**PROVIDED RECORDS:**
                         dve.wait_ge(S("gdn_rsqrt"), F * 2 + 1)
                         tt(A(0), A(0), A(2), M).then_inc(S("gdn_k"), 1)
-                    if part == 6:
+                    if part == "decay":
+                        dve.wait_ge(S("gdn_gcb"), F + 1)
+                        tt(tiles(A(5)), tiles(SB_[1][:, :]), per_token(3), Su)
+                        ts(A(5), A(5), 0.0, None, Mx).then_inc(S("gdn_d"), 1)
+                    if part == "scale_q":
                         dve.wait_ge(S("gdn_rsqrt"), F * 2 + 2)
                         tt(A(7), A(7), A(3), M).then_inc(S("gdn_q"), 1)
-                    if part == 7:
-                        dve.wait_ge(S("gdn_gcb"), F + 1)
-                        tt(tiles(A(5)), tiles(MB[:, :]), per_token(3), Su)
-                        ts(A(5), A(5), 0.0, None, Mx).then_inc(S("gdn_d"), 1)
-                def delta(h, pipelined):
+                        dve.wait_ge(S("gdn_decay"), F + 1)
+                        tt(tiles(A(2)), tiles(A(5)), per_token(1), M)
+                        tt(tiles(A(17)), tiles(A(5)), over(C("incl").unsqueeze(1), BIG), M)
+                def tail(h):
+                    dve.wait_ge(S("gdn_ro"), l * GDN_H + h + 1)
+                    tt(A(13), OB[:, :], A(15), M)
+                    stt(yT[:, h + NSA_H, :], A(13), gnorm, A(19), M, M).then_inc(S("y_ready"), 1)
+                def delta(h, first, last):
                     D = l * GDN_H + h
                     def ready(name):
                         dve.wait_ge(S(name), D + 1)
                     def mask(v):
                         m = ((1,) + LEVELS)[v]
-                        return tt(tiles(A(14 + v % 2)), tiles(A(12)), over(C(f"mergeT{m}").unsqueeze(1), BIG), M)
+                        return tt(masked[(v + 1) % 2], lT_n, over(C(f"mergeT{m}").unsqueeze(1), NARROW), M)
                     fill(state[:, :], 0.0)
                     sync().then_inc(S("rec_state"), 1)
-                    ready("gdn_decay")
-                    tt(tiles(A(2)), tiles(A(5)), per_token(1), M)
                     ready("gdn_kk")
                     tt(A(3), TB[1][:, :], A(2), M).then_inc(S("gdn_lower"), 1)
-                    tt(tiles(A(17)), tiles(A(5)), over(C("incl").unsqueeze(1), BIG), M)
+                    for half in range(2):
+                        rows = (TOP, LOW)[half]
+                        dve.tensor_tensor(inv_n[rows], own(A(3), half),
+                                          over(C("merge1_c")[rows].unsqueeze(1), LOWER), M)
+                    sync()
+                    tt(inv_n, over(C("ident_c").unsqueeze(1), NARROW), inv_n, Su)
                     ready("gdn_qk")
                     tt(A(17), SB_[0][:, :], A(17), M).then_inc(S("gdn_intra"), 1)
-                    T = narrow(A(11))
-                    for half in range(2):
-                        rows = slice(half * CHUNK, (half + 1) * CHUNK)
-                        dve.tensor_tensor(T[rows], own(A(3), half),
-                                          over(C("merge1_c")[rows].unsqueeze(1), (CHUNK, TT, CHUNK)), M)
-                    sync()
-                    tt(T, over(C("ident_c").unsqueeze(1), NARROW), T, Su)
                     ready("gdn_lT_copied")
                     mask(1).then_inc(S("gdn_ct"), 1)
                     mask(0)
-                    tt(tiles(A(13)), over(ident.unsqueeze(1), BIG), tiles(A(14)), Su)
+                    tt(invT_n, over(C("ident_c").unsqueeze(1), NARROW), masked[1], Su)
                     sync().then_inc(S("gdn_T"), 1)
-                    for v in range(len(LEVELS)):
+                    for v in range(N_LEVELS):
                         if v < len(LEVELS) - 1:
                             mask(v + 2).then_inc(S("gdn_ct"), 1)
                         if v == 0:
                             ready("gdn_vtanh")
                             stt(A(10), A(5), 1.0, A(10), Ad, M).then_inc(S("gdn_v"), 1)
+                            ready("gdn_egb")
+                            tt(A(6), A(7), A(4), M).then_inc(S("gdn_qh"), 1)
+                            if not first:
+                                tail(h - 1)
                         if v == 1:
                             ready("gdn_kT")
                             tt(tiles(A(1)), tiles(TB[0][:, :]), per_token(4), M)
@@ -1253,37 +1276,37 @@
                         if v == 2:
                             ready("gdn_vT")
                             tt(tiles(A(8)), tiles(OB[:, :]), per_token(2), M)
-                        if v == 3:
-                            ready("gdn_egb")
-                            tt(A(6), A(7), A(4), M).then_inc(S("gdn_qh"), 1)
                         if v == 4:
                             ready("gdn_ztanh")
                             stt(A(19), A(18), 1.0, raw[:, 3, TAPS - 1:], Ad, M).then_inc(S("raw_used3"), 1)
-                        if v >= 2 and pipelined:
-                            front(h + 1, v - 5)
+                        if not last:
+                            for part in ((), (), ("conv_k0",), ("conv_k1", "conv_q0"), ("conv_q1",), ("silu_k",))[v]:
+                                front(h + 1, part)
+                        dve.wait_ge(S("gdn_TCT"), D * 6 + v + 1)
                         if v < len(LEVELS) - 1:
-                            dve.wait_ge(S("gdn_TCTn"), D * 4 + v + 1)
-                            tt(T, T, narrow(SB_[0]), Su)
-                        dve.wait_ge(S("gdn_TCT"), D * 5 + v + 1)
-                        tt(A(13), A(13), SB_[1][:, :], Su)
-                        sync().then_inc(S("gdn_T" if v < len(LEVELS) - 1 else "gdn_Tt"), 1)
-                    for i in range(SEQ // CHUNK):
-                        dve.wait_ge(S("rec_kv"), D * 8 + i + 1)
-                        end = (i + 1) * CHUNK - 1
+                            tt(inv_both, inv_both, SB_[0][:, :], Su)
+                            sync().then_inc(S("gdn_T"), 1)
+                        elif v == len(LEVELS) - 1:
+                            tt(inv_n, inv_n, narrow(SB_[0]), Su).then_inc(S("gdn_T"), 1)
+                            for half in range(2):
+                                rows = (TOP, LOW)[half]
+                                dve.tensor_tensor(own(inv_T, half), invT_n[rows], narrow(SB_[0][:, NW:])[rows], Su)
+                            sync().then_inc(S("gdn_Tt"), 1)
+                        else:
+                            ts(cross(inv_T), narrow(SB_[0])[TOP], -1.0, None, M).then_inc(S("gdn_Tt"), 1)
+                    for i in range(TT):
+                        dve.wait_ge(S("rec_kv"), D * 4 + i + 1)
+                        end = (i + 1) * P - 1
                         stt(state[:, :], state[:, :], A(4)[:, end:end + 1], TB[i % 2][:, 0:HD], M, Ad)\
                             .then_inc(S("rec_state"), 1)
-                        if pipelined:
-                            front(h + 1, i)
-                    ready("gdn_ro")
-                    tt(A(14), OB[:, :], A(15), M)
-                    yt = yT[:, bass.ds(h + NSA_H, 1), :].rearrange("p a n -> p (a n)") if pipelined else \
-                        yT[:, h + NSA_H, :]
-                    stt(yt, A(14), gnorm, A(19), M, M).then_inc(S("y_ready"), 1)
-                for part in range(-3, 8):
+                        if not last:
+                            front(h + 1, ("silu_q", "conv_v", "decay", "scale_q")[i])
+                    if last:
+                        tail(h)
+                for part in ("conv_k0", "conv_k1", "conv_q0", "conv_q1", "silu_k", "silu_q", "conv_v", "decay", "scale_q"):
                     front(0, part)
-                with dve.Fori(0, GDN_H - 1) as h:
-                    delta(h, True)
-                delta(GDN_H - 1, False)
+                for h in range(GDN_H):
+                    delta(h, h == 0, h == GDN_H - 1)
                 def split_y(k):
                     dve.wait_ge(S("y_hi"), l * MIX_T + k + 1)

**EXERCISE PROMPT:**
Reproduce only this range: the first line of the data above through the line with "tiles(SB_[1][:, :]), per_token(3), Su)", both included, exactly as written.

**TASK RESPONSE:**
                         dve.wait_ge(S("gdn_rsqrt"), F * 2 + 1)
                         tt(A(0), A(0), A(2), M).then_inc(S("gdn_k"), 1)
-                    if part == 6:
+                    if part == "decay":
+                        dve.wait_ge(S("gdn_gcb"), F + 1)
+                        tt(tiles(A(5)), tiles(SB_[1][:, :]), per_token(3), Su)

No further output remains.